▶ [Work instruction] Each line of the data must be copied exactly.

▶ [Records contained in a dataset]
• • • • • • •
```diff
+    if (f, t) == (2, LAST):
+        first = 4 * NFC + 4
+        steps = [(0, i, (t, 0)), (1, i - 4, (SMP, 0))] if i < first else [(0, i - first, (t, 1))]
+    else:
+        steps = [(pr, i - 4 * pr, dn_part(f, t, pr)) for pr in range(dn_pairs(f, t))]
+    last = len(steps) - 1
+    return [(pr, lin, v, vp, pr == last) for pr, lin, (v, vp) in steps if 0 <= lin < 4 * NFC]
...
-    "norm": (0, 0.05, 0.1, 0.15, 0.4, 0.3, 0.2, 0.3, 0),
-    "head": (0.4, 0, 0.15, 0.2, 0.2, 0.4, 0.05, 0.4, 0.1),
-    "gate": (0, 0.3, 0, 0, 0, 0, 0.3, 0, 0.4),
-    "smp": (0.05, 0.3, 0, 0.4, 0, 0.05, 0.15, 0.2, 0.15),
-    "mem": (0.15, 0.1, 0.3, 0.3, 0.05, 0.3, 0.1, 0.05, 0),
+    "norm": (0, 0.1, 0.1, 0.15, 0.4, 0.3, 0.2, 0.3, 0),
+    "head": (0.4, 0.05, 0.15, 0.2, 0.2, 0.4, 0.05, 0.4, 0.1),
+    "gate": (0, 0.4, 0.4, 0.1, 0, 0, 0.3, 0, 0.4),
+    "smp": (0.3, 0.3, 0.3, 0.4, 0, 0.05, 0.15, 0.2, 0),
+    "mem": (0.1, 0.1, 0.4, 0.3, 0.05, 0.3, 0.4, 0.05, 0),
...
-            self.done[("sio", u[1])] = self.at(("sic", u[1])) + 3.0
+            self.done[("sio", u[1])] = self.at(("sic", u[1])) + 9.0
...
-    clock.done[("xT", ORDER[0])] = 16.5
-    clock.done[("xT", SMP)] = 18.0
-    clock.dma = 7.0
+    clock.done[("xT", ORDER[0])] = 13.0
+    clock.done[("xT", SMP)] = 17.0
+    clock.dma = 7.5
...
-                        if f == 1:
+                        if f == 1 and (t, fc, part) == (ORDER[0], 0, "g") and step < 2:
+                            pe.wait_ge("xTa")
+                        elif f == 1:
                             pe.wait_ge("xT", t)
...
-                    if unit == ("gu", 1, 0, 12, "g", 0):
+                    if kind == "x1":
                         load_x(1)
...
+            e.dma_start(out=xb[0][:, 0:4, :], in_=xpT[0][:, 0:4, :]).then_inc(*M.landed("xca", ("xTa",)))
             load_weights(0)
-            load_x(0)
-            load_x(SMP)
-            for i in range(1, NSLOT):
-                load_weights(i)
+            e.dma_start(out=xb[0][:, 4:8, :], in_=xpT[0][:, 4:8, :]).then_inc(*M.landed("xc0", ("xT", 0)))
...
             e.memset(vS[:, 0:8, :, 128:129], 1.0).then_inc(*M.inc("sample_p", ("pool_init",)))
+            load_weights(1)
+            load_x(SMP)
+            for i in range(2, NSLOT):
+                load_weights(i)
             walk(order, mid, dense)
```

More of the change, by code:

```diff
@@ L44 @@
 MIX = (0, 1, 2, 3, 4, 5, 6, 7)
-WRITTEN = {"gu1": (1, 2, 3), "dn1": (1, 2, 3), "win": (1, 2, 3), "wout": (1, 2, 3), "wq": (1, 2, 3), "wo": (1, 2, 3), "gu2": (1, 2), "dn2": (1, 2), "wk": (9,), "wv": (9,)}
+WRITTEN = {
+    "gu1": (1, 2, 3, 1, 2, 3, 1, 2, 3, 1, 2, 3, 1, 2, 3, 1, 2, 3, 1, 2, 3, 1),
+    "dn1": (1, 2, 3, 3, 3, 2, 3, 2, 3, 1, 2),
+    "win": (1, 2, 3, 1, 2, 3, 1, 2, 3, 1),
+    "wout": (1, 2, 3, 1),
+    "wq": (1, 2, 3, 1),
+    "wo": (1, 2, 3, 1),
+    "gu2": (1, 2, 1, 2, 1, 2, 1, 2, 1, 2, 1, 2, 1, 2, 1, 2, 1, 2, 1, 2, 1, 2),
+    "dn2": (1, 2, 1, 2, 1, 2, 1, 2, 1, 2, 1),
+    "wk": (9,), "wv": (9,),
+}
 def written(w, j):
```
• • • • • • •
▶ [Completed exercise]
```diff
+    if (f, t) == (2, LAST):
+        first = 4 * NFC + 4
+        steps = [(0, i, (t, 0)), (1, i - 4, (SMP, 0))] if i < first else [(0, i - first, (t, 1))]
+    else:
+        steps = [(pr, i - 4 * pr, dn_part(f, t, pr)) for pr in range(dn_pairs(f, t))]
+    last = len(steps) - 1
+    return [(pr, lin, v, vp, pr == last) for pr, lin, (v, vp) in steps if 0 <= lin < 4 * NFC]
...
-    "norm": (0, 0.05, 0.1, 0.15, 0.4, 0.3, 0.2, 0.3, 0),
-    "head": (0.4, 0, 0.15, 0.2, 0.2, 0.4, 0.05, 0.4, 0.1),
-    "gate": (0, 0.3, 0, 0, 0, 0, 0.3, 0, 0.4),
-    "smp": (0.05, 0.3, 0, 0.4, 0, 0.05, 0.15, 0.2, 0.15),
-    "mem": (0.15, 0.1, 0.3, 0.3, 0.05, 0.3, 0.1, 0.05, 0),
+    "norm": (0, 0.1, 0.1, 0.15, 0.4, 0.3, 0.2, 0.3, 0),
+    "head": (0.4, 0.05, 0.15, 0.2, 0.2, 0.4, 0.05, 0.4, 0.1),
+    "gate": (0, 0.4, 0.4, 0.1, 0, 0, 0.3, 0, 0.4),
+    "smp": (0.3, 0.3, 0.3, 0.4, 0, 0.05, 0.15, 0.2, 0),
+    "mem": (0.1, 0.1, 0.4, 0.3, 0.05, 0.3, 0.4, 0.05, 0),
...
-            self.done[("sio", u[1])] = self.at(("sic", u[1])) + 3.0
+            self.done[("sio", u[1])] = self.at(("sic", u[1])) + 9.0
...
-    clock.done[("xT", ORDER[0])] = 16.5
-    clock.done[("xT", SMP)] = 18.0
-    clock.dma = 7.0
+    clock.done[("xT", ORDER[0])] = 13.0
+    clock.done[("xT", SMP)] = 17.0
+    clock.dma = 7.5
...
-                        if f == 1:
+                        if f == 1 and (t, fc, part) == (ORDER[0], 0, "g") and step < 2:
+                            pe.wait_ge("xTa")
+                        elif f == 1:
                             pe.wait_ge("xT", t)
...
-                    if unit == ("gu", 1, 0, 12, "g", 0):
+                    if kind == "x1":
                         load_x(1)
...
+            e.dma_start(out=xb[0][:, 0:4, :], in_=xpT[0][:, 0:4, :]).then_inc(*M.landed("xca", ("xTa",)))
             load_weights(0)
-            load_x(0)
-            load_x(SMP)
-            for i in range(1, NSLOT):
-                load_weights(i)
+            e.dma_start(out=xb[0][:, 4:8, :], in_=xpT[0][:, 4:8, :]).then_inc(*M.landed("xc0", ("xT", 0)))
...
             e.memset(vS[:, 0:8, :, 128:129], 1.0).then_inc(*M.inc("sample_p", ("pool_init",)))
+            load_weights(1)
+            load_x(SMP)
+            for i in range(2, NSLOT):
+                load_weights(i)
             walk(order, mid, dense)
```

More of the change, by code:

```diff
@@ L44 @@
 MIX = (0, 1, 2, 3, 4, 5, 6, 7)
-WRITTEN = {"gu1": (1, 2, 3), "dn1": (1, 2, 3), "win": (1, 2, 3), "wout": (1, 2, 3), "wq": (1, 2, 3), "wo": (1, 2, 3), "gu2": (1, 2), "dn2": (1, 2), "wk": (9,), "wv": (9,)}
+WRITTEN = {
+    "gu1": (1, 2, 3, 1, 2, 3, 1, 2, 3, 1, 2, 3, 1, 2, 3, 1, 2, 3, 1, 2, 3, 1),
+    "dn1": (1, 2, 3, 3, 3, 2, 3, 2, 3, 1, 2),
+    "win": (1, 2, 3, 1, 2, 3, 1, 2, 3, 1),
+    "wout": (1, 2, 3, 1),
+    "wq": (1, 2, 3, 1),
+    "wo": (1, 2, 3, 1),
+    "gu2": (1, 2, 1, 2, 1, 2, 1, 2, 1, 2, 1, 2, 1, 2, 1, 2, 1, 2, 1, 2, 1, 2),
+    "dn2": (1, 2, 1, 2, 1, 2, 1, 2, 1, 2, 1),
+    "wk": (9,), "wv": (9,),
+}
 def written(w, j):
```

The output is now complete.